Data records
-- -- --

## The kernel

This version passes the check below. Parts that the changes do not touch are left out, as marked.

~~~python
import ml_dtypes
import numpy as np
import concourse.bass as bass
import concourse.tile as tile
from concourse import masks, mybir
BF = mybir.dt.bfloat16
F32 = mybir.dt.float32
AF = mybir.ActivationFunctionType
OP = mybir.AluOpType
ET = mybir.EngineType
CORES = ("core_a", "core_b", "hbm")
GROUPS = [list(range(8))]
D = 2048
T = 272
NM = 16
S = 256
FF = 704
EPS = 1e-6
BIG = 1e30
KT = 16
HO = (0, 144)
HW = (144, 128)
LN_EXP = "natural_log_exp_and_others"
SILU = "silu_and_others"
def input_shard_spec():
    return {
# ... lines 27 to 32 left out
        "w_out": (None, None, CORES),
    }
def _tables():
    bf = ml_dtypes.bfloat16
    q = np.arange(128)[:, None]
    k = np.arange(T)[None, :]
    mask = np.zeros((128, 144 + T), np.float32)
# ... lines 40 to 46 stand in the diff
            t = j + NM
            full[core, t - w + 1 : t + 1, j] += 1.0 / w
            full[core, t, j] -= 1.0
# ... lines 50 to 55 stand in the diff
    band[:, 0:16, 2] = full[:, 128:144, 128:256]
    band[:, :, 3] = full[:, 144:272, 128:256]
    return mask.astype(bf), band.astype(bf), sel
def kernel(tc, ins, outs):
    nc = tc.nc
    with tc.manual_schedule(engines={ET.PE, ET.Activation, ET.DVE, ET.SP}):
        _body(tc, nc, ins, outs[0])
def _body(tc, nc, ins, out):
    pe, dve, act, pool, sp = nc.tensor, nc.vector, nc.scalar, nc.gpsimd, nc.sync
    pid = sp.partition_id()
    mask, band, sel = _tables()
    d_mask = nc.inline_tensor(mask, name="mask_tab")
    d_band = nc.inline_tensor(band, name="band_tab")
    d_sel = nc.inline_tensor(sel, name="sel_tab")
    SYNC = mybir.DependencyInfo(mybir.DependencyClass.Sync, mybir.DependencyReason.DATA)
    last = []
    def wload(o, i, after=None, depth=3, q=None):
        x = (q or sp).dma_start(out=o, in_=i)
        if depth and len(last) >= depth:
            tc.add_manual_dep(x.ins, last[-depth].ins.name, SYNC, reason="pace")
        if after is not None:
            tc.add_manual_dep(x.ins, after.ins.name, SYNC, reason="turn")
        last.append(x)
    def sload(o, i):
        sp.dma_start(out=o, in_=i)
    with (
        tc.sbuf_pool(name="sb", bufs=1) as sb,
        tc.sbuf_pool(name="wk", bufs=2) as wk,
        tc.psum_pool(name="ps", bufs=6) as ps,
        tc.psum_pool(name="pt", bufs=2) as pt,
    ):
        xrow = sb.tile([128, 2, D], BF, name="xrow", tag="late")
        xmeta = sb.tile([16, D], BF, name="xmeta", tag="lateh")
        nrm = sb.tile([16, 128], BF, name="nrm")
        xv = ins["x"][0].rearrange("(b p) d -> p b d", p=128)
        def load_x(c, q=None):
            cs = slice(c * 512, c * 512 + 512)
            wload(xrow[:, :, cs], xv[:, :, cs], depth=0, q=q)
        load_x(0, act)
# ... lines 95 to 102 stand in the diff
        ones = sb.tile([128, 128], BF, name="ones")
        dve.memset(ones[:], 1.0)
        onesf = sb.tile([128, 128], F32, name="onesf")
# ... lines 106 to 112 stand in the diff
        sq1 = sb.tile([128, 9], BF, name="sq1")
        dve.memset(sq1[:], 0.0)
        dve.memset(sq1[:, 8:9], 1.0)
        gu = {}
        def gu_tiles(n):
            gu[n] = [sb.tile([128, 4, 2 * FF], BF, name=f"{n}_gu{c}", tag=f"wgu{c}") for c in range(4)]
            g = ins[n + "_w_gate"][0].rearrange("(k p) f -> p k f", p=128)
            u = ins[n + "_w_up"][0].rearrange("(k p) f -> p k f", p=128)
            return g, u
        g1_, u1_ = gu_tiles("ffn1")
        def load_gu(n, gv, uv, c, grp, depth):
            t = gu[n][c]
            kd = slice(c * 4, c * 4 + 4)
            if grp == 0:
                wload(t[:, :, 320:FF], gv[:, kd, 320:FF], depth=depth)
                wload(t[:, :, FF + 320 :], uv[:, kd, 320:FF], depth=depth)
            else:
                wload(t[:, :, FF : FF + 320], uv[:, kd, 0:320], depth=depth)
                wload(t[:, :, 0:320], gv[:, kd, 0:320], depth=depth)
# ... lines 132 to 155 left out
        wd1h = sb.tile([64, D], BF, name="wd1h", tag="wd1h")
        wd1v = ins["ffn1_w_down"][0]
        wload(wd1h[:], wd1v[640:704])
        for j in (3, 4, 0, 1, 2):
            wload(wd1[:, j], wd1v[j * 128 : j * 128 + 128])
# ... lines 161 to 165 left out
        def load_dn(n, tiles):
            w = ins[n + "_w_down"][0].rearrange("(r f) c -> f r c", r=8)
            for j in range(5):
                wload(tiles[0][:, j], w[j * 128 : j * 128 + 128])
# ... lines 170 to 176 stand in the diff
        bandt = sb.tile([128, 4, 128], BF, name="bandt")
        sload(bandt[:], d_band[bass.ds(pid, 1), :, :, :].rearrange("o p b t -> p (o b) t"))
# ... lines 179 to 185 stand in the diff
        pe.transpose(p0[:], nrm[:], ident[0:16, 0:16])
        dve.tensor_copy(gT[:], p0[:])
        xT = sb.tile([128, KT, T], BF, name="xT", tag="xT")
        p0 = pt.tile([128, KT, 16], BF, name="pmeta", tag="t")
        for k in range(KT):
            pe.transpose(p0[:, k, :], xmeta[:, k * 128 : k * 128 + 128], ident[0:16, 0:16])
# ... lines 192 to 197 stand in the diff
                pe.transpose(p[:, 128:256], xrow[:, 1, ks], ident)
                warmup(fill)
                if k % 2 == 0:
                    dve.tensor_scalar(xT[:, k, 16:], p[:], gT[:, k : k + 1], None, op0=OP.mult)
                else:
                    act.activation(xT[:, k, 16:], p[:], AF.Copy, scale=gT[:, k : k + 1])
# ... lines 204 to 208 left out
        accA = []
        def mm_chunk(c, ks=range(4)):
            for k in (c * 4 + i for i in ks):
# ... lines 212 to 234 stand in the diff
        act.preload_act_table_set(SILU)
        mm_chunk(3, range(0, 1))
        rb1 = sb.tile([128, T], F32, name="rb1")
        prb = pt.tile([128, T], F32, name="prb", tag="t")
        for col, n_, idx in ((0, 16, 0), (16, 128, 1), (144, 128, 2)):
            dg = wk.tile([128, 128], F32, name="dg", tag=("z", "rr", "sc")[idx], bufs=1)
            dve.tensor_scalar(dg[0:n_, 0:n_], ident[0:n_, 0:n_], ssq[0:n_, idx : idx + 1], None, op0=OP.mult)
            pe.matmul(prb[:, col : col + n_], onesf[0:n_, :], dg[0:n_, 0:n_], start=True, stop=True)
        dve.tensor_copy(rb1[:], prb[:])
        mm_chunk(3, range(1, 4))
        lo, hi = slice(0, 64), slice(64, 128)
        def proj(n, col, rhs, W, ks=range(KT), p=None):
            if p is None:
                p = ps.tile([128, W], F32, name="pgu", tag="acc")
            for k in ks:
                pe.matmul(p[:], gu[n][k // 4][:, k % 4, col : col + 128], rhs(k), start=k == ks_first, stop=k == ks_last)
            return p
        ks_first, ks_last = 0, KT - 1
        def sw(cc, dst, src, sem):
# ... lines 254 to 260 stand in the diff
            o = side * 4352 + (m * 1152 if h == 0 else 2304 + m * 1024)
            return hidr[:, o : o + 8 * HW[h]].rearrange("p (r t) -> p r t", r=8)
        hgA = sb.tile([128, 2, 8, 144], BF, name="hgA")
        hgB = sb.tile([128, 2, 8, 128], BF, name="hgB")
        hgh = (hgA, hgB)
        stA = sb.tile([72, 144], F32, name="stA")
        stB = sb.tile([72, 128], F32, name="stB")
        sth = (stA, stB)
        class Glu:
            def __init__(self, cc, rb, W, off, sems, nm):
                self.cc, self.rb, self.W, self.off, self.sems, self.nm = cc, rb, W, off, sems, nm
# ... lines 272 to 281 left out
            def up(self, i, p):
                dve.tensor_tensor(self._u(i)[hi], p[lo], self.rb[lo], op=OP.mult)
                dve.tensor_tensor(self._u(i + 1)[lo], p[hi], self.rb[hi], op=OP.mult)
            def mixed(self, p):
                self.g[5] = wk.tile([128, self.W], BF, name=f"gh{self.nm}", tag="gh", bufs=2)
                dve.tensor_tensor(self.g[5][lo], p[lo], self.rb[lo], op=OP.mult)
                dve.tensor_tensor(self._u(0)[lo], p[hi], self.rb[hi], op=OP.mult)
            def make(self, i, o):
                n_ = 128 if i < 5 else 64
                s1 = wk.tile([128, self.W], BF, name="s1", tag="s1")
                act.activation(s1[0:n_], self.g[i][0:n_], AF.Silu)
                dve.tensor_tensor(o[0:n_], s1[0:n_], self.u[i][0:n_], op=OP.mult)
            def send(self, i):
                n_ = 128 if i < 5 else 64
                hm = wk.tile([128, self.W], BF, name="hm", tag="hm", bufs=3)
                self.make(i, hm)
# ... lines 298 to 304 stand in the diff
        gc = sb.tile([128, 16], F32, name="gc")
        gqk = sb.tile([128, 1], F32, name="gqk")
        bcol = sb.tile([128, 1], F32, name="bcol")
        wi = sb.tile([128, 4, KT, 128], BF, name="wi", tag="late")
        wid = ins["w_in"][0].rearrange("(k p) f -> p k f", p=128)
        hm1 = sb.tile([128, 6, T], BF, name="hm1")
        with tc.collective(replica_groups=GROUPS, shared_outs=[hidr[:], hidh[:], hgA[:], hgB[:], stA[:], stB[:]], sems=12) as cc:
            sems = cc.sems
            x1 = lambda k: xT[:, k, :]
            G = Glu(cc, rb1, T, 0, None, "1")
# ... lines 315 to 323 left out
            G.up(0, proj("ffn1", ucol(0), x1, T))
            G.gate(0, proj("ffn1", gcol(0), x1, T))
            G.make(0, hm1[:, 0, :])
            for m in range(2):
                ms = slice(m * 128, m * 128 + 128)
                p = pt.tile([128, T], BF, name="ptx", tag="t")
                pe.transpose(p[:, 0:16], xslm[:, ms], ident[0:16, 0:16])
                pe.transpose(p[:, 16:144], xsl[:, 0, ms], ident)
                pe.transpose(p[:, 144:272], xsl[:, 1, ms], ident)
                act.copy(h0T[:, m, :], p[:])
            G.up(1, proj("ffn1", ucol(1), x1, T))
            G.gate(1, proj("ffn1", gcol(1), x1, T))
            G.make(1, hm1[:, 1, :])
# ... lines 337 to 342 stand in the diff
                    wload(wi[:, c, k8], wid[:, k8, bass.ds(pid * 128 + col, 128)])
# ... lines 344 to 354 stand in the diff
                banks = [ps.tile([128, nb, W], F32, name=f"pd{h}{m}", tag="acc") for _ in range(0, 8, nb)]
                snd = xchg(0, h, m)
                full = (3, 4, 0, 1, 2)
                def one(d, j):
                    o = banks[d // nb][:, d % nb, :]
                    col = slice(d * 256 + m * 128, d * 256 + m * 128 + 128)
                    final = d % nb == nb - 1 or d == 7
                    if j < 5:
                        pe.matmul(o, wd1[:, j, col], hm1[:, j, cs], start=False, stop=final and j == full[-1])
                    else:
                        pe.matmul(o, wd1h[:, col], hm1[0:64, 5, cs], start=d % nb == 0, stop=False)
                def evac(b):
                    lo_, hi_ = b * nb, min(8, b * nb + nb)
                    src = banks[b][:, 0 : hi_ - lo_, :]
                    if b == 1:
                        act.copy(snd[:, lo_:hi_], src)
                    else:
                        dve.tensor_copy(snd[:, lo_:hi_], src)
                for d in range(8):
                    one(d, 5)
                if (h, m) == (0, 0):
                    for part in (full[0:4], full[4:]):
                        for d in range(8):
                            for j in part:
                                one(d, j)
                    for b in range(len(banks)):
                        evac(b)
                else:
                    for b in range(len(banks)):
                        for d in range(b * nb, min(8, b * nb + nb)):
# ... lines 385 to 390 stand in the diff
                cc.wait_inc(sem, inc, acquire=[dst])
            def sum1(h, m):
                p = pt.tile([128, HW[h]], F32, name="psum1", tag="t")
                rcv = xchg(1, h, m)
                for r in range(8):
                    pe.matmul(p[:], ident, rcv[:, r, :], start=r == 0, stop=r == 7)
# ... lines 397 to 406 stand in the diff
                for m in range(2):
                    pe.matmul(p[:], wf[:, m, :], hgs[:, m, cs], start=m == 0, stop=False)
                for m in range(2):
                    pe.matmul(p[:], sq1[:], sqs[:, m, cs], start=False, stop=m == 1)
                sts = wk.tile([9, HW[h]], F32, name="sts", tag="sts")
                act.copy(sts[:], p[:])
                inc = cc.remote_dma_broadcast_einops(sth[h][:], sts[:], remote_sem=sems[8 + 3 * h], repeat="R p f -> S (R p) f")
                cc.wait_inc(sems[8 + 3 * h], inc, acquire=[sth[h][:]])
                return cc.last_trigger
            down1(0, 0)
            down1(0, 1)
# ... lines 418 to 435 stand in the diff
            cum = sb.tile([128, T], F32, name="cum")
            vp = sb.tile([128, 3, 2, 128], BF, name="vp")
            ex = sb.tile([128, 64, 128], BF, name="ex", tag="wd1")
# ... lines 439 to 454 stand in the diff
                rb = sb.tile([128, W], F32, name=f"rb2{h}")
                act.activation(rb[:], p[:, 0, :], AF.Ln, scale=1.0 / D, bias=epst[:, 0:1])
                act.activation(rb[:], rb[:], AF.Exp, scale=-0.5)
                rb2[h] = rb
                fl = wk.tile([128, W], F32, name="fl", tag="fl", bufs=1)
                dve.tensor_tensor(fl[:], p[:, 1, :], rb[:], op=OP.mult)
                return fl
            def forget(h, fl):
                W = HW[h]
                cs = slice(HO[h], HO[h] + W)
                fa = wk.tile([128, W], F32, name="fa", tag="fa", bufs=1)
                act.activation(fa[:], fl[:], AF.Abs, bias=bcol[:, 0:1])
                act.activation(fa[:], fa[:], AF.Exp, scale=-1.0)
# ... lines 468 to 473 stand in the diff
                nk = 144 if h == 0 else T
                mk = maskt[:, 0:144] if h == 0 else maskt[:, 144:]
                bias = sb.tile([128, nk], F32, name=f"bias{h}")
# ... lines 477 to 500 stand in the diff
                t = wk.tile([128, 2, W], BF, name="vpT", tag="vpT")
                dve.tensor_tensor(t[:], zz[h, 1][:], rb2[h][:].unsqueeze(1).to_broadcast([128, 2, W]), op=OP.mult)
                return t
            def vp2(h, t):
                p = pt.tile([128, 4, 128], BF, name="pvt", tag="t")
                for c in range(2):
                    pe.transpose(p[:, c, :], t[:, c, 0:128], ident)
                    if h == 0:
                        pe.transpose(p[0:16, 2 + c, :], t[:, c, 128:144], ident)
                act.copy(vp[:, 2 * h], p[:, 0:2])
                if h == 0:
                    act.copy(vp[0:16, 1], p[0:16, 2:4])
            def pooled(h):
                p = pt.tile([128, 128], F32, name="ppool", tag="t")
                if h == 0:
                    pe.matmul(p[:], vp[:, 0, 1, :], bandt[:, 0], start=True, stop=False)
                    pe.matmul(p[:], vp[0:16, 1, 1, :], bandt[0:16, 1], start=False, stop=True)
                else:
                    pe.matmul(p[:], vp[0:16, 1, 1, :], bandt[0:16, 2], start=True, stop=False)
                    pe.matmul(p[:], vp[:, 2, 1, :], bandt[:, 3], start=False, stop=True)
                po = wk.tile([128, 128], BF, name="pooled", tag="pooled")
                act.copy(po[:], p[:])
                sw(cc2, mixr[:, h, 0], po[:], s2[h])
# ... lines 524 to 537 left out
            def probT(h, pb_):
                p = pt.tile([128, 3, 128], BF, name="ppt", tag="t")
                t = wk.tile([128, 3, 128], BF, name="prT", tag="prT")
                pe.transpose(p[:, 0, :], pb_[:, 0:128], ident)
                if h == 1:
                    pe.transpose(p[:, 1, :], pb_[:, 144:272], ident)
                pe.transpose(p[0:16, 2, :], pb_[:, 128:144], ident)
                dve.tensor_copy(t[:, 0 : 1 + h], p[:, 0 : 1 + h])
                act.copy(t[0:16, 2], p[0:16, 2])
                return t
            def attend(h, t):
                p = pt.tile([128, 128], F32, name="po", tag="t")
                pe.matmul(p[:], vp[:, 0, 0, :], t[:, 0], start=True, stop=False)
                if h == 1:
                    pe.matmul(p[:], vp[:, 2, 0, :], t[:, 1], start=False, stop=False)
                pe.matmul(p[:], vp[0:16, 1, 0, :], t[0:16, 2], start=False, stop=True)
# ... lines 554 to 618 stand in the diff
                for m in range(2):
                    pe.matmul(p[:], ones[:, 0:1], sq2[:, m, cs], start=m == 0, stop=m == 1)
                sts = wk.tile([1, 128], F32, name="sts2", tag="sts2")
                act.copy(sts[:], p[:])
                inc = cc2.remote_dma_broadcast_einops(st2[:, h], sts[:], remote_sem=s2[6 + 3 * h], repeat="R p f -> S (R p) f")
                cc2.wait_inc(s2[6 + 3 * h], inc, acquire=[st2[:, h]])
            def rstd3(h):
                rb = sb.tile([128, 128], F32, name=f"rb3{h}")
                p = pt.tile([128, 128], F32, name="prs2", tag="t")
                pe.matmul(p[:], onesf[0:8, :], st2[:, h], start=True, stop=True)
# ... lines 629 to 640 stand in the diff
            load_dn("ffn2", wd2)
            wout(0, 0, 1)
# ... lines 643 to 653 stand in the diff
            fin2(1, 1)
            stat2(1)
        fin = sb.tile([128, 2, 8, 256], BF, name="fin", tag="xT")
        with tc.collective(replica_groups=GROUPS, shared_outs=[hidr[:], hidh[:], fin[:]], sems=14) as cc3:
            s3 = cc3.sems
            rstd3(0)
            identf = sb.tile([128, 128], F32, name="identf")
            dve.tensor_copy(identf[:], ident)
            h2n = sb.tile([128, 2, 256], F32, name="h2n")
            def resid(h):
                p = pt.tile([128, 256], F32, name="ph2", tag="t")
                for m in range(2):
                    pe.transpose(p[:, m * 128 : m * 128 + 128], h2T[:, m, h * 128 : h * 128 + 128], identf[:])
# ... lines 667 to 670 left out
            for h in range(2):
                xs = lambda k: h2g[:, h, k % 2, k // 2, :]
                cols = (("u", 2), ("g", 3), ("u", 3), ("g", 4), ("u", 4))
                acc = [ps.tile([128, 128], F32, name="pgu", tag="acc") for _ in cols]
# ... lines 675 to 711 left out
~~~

-- -- --

> **YOUR GOAL**: Look above for lines with the word "bias" and copy them all.

> **RESPONSE TO THE TASK**:
                act.activation(rb[:], p[:, 0, :], AF.Ln, scale=1.0 / D, bias=epst[:, 0:1])
                act.activation(fa[:], fl[:], AF.Abs, bias=bcol[:, 0:1])
                bias = sb.tile([128, nk], F32, name=f"bias{h}")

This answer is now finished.